**TASK REQUIREMENTS**
In the data that follows, find the line with "LORA_DECAY, D), 0.1"; transcribe it, every later line up to the one with "D, LORA_GATE), D", and that line as well, exactly and with no others.

[Data excerpts]
[Start of Attachment]

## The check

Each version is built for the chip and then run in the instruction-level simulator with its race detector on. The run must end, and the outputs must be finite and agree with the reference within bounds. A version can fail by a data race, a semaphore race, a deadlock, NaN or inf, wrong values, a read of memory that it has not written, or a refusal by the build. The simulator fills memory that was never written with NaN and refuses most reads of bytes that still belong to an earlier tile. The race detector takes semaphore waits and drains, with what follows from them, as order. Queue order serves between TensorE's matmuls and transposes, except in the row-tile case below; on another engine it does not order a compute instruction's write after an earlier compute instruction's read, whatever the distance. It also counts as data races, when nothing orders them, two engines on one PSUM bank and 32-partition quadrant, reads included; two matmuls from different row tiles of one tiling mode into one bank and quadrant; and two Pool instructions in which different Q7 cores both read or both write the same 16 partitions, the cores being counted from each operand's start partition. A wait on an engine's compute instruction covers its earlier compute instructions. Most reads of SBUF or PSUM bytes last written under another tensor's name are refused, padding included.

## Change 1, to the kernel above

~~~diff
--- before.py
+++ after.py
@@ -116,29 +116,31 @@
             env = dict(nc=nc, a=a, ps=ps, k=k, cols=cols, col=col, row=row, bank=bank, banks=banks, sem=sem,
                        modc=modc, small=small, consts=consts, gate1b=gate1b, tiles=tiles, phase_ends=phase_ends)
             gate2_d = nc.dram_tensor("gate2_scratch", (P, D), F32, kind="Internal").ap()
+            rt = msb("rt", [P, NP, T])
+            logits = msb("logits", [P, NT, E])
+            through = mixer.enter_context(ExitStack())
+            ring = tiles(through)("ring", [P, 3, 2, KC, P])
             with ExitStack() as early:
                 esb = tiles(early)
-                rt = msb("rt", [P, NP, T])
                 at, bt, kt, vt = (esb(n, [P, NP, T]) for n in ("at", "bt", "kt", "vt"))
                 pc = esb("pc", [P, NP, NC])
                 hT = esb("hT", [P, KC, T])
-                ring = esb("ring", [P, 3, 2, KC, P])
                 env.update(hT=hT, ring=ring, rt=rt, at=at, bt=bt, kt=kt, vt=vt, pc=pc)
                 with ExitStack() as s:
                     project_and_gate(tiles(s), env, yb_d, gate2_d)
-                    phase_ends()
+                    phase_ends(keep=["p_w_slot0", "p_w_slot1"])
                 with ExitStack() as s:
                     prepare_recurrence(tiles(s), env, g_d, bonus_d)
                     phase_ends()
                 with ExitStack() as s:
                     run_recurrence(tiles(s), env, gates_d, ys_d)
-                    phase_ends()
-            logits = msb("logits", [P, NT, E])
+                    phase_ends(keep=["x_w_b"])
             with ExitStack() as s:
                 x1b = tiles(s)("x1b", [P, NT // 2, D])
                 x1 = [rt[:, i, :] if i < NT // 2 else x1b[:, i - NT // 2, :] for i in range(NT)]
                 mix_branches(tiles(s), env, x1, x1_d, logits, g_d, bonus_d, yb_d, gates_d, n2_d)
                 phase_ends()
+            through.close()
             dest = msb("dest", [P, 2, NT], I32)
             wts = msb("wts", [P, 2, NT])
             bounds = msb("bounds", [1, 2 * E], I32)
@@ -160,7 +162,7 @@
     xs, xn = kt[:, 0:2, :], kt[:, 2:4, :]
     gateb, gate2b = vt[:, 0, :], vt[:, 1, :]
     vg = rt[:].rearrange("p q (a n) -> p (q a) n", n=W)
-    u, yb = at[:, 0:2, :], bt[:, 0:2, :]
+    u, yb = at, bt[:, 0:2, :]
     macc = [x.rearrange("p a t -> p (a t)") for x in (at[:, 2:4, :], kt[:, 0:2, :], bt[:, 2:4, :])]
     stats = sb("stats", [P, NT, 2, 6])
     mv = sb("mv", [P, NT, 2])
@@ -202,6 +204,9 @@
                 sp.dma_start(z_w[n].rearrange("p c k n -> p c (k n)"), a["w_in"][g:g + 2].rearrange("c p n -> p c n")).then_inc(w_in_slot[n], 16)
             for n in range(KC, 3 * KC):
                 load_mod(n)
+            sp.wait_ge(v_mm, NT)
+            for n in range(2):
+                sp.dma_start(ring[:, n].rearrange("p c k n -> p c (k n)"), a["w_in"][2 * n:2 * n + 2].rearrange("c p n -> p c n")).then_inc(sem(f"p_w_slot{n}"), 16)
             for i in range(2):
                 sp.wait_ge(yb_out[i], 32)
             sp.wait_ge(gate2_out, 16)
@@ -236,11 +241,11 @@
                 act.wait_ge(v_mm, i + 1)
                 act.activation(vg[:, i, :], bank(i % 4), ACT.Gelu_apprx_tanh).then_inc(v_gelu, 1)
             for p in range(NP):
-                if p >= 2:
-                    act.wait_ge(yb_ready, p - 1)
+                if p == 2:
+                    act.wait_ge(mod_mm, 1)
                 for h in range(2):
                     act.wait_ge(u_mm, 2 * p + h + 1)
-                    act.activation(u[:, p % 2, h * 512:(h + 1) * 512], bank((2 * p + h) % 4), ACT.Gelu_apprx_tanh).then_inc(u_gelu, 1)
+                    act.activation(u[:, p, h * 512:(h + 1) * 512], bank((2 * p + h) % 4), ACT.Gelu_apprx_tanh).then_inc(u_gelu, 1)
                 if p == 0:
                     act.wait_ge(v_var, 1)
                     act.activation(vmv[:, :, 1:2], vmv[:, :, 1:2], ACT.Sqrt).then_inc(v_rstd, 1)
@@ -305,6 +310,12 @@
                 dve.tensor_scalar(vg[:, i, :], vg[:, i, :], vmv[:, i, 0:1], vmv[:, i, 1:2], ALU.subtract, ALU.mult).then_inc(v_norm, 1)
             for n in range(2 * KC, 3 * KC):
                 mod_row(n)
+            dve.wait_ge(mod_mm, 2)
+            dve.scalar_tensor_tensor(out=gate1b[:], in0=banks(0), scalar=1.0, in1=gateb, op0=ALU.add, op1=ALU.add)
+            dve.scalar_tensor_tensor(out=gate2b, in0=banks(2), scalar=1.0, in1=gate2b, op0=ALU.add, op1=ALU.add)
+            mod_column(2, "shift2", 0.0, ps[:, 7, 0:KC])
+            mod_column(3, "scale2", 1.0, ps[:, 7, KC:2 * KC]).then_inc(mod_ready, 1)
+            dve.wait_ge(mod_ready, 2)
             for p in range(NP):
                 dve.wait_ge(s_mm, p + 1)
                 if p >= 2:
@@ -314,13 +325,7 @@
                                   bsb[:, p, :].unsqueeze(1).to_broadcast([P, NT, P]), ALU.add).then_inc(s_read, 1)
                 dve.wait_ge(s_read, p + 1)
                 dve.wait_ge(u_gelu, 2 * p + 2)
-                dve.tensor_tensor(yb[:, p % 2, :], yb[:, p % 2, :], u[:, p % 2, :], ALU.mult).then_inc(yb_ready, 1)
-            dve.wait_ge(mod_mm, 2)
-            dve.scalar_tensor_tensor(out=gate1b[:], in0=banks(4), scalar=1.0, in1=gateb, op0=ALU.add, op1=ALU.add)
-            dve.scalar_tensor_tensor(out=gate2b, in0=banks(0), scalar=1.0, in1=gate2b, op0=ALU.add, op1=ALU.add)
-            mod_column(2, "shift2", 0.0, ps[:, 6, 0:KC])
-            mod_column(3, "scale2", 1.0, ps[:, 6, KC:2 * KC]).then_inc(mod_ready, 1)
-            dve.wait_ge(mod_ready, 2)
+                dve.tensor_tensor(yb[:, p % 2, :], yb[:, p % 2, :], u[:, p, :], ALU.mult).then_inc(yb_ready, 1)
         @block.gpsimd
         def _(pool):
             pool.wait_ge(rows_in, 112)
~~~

[End of Attachment]
[Start of Attachment]

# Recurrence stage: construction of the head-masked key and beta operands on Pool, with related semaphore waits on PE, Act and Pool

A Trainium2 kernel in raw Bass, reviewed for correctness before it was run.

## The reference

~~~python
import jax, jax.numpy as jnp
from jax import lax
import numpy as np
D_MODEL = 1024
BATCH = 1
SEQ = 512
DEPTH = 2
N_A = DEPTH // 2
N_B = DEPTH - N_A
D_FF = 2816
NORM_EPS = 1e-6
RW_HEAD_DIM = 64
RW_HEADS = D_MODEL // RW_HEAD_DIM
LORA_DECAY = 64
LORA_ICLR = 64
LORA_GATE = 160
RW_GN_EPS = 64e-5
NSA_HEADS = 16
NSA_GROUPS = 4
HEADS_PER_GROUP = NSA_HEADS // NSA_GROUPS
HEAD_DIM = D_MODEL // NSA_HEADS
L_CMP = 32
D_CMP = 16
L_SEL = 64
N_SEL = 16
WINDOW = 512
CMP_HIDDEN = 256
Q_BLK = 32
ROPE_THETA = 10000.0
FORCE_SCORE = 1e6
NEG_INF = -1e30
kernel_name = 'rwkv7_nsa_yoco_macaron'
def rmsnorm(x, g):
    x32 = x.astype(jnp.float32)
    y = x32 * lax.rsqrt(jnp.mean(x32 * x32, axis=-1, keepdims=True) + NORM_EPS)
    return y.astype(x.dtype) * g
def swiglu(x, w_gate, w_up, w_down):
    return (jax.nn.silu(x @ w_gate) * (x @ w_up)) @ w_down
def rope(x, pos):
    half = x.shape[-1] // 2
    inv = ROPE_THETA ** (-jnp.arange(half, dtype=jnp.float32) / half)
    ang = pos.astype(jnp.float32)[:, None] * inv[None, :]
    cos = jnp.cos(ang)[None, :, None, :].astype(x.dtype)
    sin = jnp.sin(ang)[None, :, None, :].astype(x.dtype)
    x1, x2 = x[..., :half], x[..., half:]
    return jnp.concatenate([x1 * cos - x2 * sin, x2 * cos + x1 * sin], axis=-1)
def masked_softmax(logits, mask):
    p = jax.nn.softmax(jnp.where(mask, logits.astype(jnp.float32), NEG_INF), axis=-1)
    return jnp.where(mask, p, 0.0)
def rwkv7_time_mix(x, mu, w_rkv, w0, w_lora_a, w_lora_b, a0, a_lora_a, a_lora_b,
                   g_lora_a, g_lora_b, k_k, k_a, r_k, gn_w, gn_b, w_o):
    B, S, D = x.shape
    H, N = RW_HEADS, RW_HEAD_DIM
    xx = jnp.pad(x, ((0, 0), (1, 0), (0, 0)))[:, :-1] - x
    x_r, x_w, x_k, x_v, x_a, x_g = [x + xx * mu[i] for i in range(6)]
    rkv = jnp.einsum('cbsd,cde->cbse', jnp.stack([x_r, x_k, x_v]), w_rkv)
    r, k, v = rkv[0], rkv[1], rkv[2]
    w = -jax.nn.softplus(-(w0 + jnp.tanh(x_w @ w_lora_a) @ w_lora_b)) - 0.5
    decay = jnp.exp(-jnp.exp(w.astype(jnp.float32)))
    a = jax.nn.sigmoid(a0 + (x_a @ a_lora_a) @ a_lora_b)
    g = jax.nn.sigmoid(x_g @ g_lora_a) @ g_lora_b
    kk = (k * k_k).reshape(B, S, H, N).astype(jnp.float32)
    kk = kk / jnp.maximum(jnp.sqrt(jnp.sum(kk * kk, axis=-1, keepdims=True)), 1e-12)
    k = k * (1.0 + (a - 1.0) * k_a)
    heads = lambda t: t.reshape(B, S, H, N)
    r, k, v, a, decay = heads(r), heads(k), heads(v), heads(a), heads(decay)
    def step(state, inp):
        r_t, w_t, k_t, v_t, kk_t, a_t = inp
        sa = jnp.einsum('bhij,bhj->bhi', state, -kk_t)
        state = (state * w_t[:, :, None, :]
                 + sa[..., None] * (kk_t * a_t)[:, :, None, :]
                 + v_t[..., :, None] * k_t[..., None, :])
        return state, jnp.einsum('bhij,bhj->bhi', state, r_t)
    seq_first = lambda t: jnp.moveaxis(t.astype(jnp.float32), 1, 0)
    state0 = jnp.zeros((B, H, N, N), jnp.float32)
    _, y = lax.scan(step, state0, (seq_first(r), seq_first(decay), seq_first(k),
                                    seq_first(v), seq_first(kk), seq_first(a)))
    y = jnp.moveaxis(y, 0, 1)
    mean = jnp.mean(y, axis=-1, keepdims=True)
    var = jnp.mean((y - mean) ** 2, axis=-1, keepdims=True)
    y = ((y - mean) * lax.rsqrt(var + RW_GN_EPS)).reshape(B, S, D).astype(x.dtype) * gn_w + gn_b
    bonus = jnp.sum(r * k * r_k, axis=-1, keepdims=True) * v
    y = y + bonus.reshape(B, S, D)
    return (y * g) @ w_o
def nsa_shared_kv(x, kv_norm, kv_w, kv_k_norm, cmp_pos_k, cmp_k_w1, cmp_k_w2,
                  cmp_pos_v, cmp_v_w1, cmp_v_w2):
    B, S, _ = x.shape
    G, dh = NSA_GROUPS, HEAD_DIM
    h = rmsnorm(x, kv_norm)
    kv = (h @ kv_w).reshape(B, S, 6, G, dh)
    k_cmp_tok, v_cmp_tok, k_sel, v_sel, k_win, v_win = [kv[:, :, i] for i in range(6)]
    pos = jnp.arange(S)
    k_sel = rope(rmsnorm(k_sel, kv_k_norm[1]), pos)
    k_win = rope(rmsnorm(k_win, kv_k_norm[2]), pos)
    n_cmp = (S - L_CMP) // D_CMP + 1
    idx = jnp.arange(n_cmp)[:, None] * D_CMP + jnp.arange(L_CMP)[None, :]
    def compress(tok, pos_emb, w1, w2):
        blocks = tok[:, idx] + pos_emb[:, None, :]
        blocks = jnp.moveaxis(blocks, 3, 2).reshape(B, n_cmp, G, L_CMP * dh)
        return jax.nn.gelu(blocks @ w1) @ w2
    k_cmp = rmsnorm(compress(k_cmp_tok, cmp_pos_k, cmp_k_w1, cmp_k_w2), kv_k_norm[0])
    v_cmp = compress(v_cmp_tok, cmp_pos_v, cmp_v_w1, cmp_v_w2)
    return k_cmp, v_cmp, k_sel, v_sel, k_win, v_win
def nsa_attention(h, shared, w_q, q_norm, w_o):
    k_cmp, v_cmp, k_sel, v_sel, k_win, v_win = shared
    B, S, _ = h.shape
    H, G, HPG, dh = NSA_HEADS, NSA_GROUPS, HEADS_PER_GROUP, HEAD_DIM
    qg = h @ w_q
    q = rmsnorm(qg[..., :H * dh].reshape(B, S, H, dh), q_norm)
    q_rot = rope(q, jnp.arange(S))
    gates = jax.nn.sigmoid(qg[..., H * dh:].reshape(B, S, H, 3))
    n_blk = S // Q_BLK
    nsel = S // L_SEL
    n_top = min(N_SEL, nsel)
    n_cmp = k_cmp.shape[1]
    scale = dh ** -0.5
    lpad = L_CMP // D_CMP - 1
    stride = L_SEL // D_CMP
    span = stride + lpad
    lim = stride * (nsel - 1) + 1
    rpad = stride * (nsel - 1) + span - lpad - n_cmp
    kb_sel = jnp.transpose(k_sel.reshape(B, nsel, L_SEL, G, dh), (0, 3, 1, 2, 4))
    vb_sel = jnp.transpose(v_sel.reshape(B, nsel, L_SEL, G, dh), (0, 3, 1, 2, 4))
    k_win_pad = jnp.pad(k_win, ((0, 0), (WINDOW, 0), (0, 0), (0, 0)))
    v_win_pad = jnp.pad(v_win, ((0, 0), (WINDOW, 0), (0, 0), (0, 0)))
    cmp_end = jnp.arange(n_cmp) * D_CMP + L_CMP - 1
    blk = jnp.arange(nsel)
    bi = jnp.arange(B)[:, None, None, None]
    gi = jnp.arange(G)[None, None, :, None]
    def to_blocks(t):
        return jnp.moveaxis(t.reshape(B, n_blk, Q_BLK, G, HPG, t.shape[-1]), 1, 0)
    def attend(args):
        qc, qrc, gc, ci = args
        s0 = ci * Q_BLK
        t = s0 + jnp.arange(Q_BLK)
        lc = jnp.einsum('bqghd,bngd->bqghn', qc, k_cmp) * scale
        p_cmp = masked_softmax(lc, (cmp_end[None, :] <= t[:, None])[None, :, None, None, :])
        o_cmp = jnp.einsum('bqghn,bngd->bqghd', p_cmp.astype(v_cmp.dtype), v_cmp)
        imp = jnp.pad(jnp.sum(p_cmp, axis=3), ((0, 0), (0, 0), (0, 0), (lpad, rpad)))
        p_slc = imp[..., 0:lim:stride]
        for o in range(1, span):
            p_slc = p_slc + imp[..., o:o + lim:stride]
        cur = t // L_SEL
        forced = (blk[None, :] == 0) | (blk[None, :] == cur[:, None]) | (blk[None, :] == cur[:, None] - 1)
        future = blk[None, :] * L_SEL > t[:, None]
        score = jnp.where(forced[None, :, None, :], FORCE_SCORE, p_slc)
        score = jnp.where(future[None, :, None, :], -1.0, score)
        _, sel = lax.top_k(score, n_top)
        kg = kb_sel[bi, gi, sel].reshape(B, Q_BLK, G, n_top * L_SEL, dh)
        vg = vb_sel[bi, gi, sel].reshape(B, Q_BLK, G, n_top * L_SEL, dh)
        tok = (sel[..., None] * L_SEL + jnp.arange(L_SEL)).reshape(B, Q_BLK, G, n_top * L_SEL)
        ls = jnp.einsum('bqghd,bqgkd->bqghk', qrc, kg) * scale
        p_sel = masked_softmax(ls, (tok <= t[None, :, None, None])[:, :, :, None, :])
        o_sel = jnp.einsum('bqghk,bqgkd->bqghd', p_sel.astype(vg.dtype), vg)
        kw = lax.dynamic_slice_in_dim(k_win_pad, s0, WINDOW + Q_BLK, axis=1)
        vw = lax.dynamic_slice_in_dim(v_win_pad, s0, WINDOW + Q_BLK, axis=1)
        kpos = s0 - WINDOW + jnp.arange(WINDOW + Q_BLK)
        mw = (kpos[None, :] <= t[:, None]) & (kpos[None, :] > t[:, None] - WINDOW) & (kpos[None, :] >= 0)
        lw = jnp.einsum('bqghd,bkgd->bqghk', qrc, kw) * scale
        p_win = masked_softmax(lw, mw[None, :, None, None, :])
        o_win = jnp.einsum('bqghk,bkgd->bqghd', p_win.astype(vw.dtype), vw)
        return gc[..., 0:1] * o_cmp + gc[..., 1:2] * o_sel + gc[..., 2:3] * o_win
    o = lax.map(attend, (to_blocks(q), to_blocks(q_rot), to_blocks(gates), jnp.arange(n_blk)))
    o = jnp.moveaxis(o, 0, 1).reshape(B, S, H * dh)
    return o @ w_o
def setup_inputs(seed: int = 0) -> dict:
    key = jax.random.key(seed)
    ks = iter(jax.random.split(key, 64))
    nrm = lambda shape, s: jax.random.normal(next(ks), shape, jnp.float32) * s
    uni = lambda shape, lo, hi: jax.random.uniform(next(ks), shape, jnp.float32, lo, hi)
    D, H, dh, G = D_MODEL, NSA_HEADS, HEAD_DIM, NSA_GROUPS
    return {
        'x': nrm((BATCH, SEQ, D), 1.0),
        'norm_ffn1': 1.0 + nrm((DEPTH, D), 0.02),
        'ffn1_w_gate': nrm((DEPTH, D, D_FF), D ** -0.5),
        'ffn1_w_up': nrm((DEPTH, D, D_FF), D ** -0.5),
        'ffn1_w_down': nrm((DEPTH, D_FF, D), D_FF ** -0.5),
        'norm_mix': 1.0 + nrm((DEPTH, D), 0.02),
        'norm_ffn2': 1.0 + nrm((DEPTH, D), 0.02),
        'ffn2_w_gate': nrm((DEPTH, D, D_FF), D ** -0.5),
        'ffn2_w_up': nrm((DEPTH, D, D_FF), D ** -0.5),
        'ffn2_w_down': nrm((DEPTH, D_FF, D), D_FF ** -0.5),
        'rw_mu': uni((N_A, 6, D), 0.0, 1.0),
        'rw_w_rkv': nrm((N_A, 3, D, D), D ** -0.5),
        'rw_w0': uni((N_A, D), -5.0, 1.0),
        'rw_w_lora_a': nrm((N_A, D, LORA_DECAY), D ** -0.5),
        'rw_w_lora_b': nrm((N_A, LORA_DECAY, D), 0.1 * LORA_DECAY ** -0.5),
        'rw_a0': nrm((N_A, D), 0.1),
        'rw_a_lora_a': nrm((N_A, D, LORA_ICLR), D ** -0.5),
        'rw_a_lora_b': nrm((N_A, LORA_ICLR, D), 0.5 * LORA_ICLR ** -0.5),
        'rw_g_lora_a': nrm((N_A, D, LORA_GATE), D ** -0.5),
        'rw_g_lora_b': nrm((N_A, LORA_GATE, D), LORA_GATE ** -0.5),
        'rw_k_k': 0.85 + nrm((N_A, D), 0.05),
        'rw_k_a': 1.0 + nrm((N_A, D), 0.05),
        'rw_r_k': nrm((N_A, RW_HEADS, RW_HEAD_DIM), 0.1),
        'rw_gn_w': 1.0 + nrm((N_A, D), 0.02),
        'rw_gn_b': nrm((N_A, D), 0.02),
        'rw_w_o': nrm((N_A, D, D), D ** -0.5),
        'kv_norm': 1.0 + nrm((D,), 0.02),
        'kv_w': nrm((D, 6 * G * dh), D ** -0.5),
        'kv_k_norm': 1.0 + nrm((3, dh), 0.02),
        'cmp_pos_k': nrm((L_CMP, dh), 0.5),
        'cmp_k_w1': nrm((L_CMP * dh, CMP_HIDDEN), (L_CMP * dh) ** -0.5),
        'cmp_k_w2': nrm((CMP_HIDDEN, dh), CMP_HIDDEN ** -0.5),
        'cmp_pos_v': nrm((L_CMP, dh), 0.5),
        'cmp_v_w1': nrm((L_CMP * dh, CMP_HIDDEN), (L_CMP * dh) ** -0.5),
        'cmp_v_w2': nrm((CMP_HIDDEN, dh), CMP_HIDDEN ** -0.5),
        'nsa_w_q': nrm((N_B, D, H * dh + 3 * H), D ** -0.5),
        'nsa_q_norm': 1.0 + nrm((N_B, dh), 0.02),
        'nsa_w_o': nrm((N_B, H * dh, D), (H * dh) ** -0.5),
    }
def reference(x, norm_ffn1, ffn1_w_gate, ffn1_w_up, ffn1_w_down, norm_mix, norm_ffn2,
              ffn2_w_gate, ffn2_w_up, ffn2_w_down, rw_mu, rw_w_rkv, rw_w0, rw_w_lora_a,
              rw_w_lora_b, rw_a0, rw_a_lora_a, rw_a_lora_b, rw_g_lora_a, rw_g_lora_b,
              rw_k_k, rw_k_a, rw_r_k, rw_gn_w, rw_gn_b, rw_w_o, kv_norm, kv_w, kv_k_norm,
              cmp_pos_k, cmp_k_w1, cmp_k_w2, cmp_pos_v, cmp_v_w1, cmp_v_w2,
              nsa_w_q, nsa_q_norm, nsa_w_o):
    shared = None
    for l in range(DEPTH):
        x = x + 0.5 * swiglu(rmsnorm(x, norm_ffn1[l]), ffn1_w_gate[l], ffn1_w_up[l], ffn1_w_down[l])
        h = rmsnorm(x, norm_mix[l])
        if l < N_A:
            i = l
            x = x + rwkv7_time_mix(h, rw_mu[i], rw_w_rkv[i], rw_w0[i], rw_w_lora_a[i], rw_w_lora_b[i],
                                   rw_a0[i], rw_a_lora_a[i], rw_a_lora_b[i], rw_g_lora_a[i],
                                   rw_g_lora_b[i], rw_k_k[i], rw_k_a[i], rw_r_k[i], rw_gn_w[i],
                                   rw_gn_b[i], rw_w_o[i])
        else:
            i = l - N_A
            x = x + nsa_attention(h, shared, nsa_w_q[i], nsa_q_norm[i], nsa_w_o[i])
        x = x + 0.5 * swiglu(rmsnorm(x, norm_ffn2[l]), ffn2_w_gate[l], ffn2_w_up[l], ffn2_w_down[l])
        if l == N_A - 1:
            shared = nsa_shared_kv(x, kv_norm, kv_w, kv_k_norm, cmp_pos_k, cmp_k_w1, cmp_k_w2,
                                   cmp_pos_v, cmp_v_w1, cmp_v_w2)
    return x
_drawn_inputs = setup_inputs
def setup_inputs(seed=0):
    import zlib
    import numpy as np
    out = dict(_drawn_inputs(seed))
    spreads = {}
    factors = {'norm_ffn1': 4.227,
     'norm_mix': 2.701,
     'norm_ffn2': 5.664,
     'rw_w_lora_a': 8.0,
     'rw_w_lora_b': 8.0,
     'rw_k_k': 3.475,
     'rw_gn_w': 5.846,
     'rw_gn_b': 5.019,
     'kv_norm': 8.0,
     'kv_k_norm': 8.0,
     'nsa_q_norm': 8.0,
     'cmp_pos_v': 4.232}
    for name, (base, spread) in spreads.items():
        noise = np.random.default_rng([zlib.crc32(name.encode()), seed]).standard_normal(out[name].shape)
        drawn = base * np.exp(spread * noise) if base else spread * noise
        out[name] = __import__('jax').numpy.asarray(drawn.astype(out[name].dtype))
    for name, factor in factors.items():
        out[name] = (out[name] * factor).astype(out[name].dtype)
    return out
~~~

[End of Attachment]

**SOLUTION TO THIS TASK**
        'rw_w_lora_b': nrm((N_A, LORA_DECAY, D), 0.1 * LORA_DECAY ** -0.5),
        'rw_a0': nrm((N_A, D), 0.1),
        'rw_a_lora_a': nrm((N_A, D, LORA_ICLR), D ** -0.5),
        'rw_a_lora_b': nrm((N_A, LORA_ICLR, D), 0.5 * LORA_ICLR ** -0.5),
        'rw_g_lora_a': nrm((N_A, D, LORA_GATE), D ** -0.5),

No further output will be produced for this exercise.